### WHAT TO WORK ON
Produce word for word the lines of the data below running from the one that has "xs[n], (t[:, 0], t[:, 1])))" to the one that has "is not run.", inclusive, and no others.

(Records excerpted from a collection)
==*==

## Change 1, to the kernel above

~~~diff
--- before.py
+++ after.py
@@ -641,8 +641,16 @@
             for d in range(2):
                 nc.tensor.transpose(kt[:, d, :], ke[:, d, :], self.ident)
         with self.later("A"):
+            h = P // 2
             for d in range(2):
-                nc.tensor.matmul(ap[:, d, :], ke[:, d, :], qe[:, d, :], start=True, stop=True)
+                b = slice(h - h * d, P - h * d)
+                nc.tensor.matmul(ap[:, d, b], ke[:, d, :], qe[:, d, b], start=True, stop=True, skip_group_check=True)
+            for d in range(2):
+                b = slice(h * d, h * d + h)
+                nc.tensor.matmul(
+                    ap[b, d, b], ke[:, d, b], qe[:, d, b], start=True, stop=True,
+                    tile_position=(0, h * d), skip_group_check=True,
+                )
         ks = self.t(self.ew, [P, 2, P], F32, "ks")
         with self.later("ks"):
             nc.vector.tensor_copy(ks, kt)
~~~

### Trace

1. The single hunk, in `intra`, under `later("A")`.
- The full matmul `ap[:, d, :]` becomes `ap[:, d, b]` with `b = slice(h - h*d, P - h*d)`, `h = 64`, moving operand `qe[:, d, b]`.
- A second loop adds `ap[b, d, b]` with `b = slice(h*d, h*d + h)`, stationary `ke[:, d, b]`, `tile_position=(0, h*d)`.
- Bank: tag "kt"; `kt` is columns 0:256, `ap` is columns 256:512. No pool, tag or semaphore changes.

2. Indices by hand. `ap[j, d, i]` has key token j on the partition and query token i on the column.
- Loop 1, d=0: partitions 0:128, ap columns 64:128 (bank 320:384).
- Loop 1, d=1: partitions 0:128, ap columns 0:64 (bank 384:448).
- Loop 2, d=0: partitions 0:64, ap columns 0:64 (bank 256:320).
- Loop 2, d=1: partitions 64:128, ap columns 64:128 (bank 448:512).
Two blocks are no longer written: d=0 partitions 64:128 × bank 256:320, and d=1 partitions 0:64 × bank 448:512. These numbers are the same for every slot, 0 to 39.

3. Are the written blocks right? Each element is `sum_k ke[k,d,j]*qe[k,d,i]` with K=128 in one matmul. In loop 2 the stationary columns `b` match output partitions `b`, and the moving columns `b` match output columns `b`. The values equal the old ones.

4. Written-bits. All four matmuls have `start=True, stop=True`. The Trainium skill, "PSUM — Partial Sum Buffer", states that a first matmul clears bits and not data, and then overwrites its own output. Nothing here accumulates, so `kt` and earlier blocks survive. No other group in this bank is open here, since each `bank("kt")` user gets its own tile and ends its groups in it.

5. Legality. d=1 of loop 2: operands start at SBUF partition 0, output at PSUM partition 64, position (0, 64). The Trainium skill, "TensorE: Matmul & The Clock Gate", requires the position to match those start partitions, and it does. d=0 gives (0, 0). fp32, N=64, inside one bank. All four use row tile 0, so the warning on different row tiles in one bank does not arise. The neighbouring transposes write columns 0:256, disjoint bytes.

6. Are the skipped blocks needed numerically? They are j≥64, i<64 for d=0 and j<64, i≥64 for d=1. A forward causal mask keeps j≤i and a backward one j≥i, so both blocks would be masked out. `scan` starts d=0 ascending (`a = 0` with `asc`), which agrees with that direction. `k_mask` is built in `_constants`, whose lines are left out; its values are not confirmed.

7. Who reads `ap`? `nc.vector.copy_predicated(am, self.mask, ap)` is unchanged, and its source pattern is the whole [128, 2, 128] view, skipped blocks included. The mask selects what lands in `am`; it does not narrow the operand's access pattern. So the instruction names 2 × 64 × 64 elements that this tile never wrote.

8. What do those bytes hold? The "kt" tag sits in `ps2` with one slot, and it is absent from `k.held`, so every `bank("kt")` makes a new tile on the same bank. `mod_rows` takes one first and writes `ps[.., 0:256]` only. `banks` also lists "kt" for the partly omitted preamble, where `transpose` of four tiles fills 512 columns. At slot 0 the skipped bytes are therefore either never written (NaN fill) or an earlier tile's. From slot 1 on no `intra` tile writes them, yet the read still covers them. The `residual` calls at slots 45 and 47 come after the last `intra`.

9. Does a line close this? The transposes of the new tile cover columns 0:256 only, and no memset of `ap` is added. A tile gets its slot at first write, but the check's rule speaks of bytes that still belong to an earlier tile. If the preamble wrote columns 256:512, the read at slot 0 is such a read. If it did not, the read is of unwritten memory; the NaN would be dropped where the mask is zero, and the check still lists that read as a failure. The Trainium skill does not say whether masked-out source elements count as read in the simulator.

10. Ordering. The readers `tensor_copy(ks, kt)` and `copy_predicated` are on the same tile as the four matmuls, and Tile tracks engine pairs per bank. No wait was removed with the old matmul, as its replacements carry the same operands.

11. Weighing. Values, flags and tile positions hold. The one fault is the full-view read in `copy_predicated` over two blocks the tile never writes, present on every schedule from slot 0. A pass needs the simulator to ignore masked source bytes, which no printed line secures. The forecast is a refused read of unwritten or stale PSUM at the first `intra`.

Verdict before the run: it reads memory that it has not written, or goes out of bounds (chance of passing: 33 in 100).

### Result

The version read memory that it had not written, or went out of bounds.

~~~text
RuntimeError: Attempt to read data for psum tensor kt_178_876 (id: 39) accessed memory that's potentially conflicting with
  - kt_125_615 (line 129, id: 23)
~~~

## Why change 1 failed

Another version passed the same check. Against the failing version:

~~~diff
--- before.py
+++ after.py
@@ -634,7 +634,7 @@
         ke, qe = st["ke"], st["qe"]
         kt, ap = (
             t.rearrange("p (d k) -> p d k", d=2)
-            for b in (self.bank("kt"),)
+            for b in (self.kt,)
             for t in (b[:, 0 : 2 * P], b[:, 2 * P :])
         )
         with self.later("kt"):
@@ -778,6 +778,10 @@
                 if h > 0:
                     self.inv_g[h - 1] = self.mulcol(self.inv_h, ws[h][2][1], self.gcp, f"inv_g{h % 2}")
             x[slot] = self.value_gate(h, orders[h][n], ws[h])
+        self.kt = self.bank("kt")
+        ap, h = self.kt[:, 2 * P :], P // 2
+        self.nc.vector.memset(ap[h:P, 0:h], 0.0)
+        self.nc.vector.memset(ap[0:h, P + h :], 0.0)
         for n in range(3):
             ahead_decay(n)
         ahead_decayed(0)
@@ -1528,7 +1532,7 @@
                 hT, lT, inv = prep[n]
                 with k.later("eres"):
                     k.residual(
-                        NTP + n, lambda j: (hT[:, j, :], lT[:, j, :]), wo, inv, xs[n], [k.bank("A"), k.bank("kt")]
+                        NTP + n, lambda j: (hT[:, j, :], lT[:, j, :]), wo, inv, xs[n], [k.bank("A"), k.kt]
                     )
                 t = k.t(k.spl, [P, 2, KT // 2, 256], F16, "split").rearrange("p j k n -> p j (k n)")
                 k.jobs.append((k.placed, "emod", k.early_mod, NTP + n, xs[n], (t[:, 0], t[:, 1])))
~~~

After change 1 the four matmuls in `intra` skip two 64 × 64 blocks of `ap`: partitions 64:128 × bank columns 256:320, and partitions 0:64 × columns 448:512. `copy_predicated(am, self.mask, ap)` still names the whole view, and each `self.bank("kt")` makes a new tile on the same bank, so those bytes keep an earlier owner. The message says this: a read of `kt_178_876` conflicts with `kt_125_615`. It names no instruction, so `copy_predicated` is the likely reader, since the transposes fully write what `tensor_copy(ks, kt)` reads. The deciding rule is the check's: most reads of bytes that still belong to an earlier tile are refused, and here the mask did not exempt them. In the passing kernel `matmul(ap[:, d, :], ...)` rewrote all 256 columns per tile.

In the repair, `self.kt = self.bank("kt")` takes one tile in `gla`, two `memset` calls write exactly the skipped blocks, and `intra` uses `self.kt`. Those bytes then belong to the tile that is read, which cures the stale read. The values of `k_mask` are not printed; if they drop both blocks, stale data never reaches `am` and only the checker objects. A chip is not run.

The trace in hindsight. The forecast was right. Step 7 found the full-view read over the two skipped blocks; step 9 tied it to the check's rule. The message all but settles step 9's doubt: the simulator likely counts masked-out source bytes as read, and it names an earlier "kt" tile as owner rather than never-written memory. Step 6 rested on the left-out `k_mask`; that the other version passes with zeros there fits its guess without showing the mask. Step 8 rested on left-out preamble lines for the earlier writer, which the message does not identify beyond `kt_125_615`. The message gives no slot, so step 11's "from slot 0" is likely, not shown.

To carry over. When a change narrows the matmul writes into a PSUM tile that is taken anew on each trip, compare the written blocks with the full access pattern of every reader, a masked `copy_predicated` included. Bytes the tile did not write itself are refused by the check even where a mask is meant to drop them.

==*==

### ANSWER FOR THE TASK
                 k.jobs.append((k.placed, "emod", k.early_mod, NTP + n, xs[n], (t[:, 0], t[:, 1])))
~~~

After change 1 the four matmuls in `intra` skip two 64 × 64 blocks of `ap`: partitions 64:128 × bank columns 256:320, and partitions 0:64 × columns 448:512. `copy_predicated(am, self.mask, ap)` still names the whole view, and each `self.bank("kt")` makes a new tile on the same bank, so those bytes keep an earlier owner. The message says this: a read of `kt_178_876` conflicts with `kt_125_615`. It names no instruction, so `copy_predicated` is the likely reader, since the transposes fully write what `tensor_copy(ks, kt)` reads. The deciding rule is the check's: most reads of bytes that still belong to an earlier tile are refused, and here the mask did not exempt them. In the passing kernel `matmul(ap[:, d, :], ...)` rewrote all 256 columns per tile.

In the repair, `self.kt = self.bank("kt")` takes one tile in `gla`, two `memset` calls write exactly the skipped blocks, and `intra` uses `self.kt`. Those bytes then belong to the tile that is read, which cures the stale read. The values of `k_mask` are not printed; if they drop both blocks, stale data never reaches `am` and only the checker objects. A chip is not run.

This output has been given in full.